==== Data excerpts

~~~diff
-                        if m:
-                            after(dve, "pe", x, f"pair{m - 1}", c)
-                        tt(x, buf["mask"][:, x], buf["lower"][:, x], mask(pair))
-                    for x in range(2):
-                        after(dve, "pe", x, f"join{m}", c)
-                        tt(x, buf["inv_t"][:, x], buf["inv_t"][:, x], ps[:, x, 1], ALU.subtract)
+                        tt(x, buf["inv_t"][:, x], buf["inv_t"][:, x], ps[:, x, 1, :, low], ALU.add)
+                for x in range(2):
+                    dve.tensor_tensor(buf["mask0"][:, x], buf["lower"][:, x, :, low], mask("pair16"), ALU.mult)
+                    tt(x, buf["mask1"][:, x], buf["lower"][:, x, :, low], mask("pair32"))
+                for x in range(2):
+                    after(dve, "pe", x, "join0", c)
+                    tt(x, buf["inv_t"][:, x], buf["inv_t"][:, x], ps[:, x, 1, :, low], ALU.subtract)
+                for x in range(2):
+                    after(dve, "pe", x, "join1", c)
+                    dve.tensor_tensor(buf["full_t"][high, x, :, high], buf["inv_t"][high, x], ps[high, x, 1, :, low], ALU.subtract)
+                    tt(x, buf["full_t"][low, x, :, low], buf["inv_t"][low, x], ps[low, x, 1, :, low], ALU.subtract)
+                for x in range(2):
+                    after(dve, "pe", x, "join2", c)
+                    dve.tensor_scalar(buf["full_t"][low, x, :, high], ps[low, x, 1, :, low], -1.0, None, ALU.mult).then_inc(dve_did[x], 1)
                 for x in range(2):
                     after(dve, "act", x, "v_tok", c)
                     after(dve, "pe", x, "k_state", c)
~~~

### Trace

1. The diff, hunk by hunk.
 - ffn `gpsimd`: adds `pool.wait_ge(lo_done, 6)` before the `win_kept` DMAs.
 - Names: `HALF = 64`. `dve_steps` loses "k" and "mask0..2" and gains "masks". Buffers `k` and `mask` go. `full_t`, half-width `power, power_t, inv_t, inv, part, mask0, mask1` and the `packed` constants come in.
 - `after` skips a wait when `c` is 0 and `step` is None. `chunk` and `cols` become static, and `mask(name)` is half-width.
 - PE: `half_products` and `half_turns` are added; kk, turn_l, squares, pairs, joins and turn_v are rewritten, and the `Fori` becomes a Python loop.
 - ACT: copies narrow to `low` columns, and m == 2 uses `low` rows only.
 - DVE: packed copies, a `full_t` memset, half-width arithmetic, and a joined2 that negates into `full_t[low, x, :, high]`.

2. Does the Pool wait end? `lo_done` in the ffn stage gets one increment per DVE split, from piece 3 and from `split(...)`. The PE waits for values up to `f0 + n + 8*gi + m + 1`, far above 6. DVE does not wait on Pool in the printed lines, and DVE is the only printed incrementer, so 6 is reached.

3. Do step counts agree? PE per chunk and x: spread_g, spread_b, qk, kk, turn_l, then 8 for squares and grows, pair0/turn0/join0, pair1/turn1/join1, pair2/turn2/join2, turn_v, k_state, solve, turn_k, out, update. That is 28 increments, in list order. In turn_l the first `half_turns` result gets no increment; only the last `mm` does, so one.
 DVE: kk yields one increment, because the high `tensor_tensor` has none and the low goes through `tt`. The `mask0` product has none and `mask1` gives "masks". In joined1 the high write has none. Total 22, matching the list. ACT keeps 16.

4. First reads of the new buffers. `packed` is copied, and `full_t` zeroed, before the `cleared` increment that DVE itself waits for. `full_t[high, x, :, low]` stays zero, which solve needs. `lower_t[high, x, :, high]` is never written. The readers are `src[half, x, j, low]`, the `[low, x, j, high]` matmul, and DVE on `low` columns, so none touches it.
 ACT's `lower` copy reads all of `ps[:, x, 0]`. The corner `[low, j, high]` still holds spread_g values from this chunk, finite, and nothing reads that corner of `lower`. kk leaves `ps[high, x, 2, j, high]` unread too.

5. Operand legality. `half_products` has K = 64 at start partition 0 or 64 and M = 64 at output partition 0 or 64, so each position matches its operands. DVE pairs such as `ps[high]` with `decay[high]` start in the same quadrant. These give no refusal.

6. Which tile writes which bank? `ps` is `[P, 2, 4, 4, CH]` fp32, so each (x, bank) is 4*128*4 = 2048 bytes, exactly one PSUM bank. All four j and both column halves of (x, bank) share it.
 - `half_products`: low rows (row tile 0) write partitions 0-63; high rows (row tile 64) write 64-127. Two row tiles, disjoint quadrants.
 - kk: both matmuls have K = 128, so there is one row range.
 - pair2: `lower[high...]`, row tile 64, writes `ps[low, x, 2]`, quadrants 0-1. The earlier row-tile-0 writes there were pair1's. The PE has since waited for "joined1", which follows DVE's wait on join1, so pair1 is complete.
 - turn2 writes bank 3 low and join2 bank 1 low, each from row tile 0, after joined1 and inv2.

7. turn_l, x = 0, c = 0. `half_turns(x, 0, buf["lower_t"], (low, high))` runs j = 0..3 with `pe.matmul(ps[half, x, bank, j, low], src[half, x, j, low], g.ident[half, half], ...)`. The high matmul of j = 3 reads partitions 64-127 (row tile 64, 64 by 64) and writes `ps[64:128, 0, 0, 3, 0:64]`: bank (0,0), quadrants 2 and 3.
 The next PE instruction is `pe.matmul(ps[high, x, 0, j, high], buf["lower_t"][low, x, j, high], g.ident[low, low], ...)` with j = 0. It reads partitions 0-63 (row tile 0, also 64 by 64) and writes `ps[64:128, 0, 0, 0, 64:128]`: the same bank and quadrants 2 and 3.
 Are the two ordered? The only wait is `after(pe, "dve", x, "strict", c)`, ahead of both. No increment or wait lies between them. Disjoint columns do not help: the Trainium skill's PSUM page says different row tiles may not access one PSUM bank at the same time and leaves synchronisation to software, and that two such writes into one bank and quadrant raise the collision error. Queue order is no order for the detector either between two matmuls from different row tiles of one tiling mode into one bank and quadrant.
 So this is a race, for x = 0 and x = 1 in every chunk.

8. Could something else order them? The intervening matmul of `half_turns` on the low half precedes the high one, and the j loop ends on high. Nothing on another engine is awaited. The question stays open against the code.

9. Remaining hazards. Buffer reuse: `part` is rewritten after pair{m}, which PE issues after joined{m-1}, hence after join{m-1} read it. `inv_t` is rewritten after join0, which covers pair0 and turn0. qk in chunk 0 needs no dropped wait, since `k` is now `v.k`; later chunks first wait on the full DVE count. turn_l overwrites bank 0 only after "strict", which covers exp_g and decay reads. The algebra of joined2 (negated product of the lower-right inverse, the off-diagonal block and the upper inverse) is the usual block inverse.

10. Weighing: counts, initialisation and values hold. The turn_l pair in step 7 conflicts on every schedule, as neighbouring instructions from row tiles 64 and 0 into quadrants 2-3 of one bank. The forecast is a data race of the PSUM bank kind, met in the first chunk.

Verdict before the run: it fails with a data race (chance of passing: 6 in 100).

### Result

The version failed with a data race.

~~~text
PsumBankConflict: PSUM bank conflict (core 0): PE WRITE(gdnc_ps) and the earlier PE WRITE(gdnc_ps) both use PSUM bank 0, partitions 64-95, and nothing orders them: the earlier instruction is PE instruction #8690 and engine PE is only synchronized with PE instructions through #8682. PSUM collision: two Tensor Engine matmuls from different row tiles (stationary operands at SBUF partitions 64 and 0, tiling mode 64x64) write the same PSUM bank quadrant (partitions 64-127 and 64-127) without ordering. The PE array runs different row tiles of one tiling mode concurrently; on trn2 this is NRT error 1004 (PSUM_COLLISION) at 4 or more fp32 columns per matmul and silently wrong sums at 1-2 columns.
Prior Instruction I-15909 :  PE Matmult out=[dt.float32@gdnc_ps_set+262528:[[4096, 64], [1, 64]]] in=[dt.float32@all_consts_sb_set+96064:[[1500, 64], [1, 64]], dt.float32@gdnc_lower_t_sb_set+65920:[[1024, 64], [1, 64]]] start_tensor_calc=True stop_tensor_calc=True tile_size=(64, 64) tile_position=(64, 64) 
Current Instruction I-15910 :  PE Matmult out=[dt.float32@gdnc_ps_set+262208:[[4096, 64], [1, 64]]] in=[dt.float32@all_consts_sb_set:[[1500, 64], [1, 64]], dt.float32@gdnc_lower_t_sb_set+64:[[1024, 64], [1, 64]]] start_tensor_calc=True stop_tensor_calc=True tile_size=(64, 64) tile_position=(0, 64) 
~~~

========

** Required work **
Read the entries above and find each line holding the word "Matmult". Copy it out.

** Expected answer **
Prior Instruction I-15909 :  PE Matmult out=[dt.float32@gdnc_ps_set+262528:[[4096, 64], [1, 64]]] in=[dt.float32@all_consts_sb_set+96064:[[1500, 64], [1, 64]], dt.float32@gdnc_lower_t_sb_set+65920:[[1024, 64], [1, 64]]] start_tensor_calc=True stop_tensor_calc=True tile_size=(64, 64) tile_position=(64, 64) 
Current Instruction I-15910 :  PE Matmult out=[dt.float32@gdnc_ps_set+262208:[[4096, 64], [1, 64]]] in=[dt.float32@all_consts_sb_set:[[1500, 64], [1, 64]], dt.float32@gdnc_lower_t_sb_set+64:[[1024, 64], [1, 64]]] start_tensor_calc=True stop_tensor_calc=True tile_size=(64, 64) tile_position=(0, 64) 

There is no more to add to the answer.